### PROBLEM TO SOLVE
Please repeat the data in full, character for character.

Stored entries:
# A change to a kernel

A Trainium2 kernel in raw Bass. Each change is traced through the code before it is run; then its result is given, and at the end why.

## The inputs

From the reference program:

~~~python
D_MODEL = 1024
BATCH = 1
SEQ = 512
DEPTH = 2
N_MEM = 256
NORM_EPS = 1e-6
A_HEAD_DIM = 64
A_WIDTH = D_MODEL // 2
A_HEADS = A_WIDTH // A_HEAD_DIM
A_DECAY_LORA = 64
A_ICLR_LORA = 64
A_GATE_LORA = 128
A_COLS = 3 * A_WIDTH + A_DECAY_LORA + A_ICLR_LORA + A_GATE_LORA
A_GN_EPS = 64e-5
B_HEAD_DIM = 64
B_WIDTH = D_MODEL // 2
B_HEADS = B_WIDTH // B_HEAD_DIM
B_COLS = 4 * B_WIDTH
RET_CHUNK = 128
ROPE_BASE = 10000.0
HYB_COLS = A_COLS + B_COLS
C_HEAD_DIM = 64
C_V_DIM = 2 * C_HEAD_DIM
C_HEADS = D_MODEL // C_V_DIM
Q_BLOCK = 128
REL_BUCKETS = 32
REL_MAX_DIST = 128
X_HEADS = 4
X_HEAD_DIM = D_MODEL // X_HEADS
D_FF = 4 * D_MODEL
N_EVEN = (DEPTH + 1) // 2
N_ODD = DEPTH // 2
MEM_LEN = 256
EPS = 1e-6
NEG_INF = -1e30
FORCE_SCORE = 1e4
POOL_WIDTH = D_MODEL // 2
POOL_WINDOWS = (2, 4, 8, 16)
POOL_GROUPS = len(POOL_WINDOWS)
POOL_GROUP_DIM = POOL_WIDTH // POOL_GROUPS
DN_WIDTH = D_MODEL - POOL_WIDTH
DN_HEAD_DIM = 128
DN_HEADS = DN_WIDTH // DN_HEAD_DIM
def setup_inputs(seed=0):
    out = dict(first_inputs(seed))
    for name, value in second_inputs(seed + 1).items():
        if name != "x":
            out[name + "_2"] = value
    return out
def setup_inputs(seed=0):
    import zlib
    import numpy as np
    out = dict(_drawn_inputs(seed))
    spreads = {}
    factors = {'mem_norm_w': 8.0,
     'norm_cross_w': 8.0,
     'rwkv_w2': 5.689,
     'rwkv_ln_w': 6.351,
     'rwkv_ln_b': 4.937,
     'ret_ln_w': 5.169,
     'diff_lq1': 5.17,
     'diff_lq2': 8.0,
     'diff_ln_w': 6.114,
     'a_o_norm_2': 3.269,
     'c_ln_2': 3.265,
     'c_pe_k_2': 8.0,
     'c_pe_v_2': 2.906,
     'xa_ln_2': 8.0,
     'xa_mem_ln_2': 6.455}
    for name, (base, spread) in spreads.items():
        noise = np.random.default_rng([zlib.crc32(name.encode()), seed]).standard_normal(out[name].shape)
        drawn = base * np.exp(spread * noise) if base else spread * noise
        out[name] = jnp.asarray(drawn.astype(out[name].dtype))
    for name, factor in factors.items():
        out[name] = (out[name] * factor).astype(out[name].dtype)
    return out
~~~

### RESULT
# A change to a kernel

A Trainium2 kernel in raw Bass. Each change is traced through the code before it is run; then its result is given, and at the end why.

## The inputs

From the reference program:

~~~python
D_MODEL = 1024
BATCH = 1
SEQ = 512
DEPTH = 2
N_MEM = 256
NORM_EPS = 1e-6
A_HEAD_DIM = 64
A_WIDTH = D_MODEL // 2
A_HEADS = A_WIDTH // A_HEAD_DIM
A_DECAY_LORA = 64
A_ICLR_LORA = 64
A_GATE_LORA = 128
A_COLS = 3 * A_WIDTH + A_DECAY_LORA + A_ICLR_LORA + A_GATE_LORA
A_GN_EPS = 64e-5
B_HEAD_DIM = 64
B_WIDTH = D_MODEL // 2
B_HEADS = B_WIDTH // B_HEAD_DIM
B_COLS = 4 * B_WIDTH
RET_CHUNK = 128
ROPE_BASE = 10000.0
HYB_COLS = A_COLS + B_COLS
C_HEAD_DIM = 64
C_V_DIM = 2 * C_HEAD_DIM
C_HEADS = D_MODEL // C_V_DIM
Q_BLOCK = 128
REL_BUCKETS = 32
REL_MAX_DIST = 128
X_HEADS = 4
X_HEAD_DIM = D_MODEL // X_HEADS
D_FF = 4 * D_MODEL
N_EVEN = (DEPTH + 1) // 2
N_ODD = DEPTH // 2
MEM_LEN = 256
EPS = 1e-6
NEG_INF = -1e30
FORCE_SCORE = 1e4
POOL_WIDTH = D_MODEL // 2
POOL_WINDOWS = (2, 4, 8, 16)
POOL_GROUPS = len(POOL_WINDOWS)
POOL_GROUP_DIM = POOL_WIDTH // POOL_GROUPS
DN_WIDTH = D_MODEL - POOL_WIDTH
DN_HEAD_DIM = 128
DN_HEADS = DN_WIDTH // DN_HEAD_DIM
def setup_inputs(seed=0):
    out = dict(first_inputs(seed))
    for name, value in second_inputs(seed + 1).items():
        if name != "x":
            out[name + "_2"] = value
    return out
def setup_inputs(seed=0):
    import zlib
    import numpy as np
    out = dict(_drawn_inputs(seed))
    spreads = {}
    factors = {'mem_norm_w': 8.0,
     'norm_cross_w': 8.0,
     'rwkv_w2': 5.689,
     'rwkv_ln_w': 6.351,
     'rwkv_ln_b': 4.937,
     'ret_ln_w': 5.169,
     'diff_lq1': 5.17,
     'diff_lq2': 8.0,
     'diff_ln_w': 6.114,
     'a_o_norm_2': 3.269,
     'c_ln_2': 3.265,
     'c_pe_k_2': 8.0,
     'c_pe_v_2': 2.906,
     'xa_ln_2': 8.0,
     'xa_mem_ln_2': 6.455}
    for name, (base, spread) in spreads.items():
        noise = np.random.default_rng([zlib.crc32(name.encode()), seed]).standard_normal(out[name].shape)
        drawn = base * np.exp(spread * noise) if base else spread * noise
        out[name] = jnp.asarray(drawn.astype(out[name].dtype))
    for name, factor in factors.items():
        out[name] = (out[name] * factor).astype(out[name].dtype)
    return out
~~~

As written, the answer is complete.